> **WORK REQUIRED**: In the data below, find every line with the string "falls" and pull it out.

> **DATA FOR REVIEW**:
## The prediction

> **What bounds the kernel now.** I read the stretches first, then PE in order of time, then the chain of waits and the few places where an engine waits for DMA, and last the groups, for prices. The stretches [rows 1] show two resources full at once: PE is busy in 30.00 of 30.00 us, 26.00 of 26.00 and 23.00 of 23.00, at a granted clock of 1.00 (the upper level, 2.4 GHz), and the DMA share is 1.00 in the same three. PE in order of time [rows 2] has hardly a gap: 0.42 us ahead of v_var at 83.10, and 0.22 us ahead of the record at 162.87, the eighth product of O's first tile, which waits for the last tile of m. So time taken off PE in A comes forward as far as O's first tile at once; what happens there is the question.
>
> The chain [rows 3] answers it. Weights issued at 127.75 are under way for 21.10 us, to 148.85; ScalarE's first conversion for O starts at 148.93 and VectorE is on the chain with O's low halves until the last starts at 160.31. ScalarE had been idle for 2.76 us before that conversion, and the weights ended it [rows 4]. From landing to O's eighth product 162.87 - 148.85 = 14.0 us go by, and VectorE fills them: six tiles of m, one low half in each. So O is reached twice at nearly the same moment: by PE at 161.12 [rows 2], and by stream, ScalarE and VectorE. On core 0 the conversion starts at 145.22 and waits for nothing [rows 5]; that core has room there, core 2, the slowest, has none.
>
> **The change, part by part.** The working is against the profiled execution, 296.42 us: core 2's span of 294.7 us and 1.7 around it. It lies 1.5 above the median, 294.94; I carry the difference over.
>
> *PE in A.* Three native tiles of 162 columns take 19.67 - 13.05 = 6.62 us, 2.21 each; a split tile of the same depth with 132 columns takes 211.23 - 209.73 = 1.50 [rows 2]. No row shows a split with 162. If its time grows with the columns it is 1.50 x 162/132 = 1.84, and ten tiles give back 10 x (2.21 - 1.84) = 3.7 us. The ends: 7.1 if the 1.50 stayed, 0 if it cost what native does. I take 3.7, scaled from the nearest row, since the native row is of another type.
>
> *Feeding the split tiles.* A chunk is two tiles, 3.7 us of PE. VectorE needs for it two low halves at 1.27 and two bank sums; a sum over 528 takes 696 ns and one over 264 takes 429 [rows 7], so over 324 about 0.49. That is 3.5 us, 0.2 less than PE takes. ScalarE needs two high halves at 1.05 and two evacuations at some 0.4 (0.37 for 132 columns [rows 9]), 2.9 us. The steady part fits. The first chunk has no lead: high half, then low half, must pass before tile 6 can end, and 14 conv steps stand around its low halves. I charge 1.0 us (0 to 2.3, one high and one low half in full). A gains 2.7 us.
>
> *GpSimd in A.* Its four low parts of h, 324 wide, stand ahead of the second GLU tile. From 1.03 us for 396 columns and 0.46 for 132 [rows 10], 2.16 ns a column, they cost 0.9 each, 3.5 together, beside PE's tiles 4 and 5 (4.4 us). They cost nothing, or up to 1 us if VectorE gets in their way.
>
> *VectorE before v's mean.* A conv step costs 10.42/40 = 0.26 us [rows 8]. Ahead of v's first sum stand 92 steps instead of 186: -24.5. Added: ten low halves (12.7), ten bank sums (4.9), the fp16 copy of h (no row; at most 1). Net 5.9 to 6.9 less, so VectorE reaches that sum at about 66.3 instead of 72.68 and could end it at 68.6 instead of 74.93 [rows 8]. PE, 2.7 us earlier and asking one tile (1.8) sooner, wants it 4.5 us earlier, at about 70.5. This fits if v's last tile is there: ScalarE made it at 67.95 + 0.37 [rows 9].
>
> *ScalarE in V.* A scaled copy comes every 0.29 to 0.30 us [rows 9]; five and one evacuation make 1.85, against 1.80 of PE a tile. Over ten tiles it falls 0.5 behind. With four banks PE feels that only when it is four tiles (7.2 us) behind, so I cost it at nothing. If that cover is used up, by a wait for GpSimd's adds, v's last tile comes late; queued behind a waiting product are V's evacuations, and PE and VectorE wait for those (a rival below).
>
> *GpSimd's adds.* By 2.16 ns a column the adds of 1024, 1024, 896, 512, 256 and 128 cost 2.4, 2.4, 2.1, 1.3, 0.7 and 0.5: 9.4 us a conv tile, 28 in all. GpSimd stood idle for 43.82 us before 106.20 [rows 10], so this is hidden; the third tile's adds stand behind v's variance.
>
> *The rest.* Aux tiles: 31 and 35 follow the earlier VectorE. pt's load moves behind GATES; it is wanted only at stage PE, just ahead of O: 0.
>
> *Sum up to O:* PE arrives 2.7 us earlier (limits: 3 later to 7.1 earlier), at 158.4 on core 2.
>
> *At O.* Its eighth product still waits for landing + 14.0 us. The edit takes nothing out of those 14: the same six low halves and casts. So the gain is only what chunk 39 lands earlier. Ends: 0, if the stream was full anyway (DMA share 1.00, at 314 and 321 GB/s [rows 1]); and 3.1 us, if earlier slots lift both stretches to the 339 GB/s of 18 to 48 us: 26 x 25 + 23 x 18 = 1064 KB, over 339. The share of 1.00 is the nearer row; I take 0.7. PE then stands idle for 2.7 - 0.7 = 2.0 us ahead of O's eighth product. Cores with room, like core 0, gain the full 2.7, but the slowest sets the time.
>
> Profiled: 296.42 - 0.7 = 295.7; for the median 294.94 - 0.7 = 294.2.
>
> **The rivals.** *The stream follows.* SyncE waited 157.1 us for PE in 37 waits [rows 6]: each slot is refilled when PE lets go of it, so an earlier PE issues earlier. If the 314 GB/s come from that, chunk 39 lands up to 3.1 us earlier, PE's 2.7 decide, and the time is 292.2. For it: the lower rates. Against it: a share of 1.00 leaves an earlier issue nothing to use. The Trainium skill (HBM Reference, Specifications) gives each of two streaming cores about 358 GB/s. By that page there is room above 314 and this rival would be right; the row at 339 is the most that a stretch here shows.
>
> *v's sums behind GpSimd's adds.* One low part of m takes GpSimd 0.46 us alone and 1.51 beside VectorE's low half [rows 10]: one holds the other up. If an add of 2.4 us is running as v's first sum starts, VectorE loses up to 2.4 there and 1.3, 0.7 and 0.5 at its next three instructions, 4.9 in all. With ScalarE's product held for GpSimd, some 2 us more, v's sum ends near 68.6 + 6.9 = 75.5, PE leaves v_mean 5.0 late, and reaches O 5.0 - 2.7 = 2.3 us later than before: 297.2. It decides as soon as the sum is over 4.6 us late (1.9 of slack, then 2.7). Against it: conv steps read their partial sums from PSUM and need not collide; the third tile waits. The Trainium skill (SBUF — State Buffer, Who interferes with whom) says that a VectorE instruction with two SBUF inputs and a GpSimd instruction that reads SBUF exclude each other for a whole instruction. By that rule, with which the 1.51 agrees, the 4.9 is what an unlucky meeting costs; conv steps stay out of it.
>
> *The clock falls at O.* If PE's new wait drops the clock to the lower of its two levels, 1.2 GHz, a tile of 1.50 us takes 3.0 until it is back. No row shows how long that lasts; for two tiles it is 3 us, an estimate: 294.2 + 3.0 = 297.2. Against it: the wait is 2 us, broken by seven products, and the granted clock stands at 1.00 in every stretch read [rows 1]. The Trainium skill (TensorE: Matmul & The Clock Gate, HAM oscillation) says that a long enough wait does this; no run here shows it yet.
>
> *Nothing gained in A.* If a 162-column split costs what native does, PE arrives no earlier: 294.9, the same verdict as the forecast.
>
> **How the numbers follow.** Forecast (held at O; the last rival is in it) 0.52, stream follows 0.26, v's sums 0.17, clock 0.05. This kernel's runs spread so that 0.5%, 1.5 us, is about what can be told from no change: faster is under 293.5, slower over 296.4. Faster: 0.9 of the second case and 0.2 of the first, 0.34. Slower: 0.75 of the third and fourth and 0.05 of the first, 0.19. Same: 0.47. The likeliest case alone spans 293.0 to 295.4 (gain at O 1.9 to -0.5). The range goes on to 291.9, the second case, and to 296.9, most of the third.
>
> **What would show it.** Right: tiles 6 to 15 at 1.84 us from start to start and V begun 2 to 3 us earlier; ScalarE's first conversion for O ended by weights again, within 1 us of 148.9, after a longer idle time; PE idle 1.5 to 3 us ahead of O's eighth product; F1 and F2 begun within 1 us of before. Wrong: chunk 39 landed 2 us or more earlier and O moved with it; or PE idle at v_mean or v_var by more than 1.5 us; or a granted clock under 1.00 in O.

> **EXERCISE OUTPUT**:
> *ScalarE in V.* A scaled copy comes every 0.29 to 0.30 us [rows 9]; five and one evacuation make 1.85, against 1.80 of PE a tile. Over ten tiles it falls 0.5 behind. With four banks PE feels that only when it is four tiles (7.2 us) behind, so I cost it at nothing. If that cover is used up, by a wait for GpSimd's adds, v's last tile comes late; queued behind a waiting product are V's evacuations, and PE and VectorE wait for those (a rival below).
> *The clock falls at O.* If PE's new wait drops the clock to the lower of its two levels, 1.2 GHz, a tile of 1.50 us takes 3.0 until it is back. No row shows how long that lasts; for two tiles it is 3 us, an estimate: 294.2 + 3.0 = 297.2. Against it: the wait is 2 us, broken by seven products, and the granted clock stands at 1.00 in every stretch read [rows 1]. The Trainium skill (TensorE: Matmul & The Clock Gate, HAM oscillation) says that a long enough wait does this; no run here shows it yet.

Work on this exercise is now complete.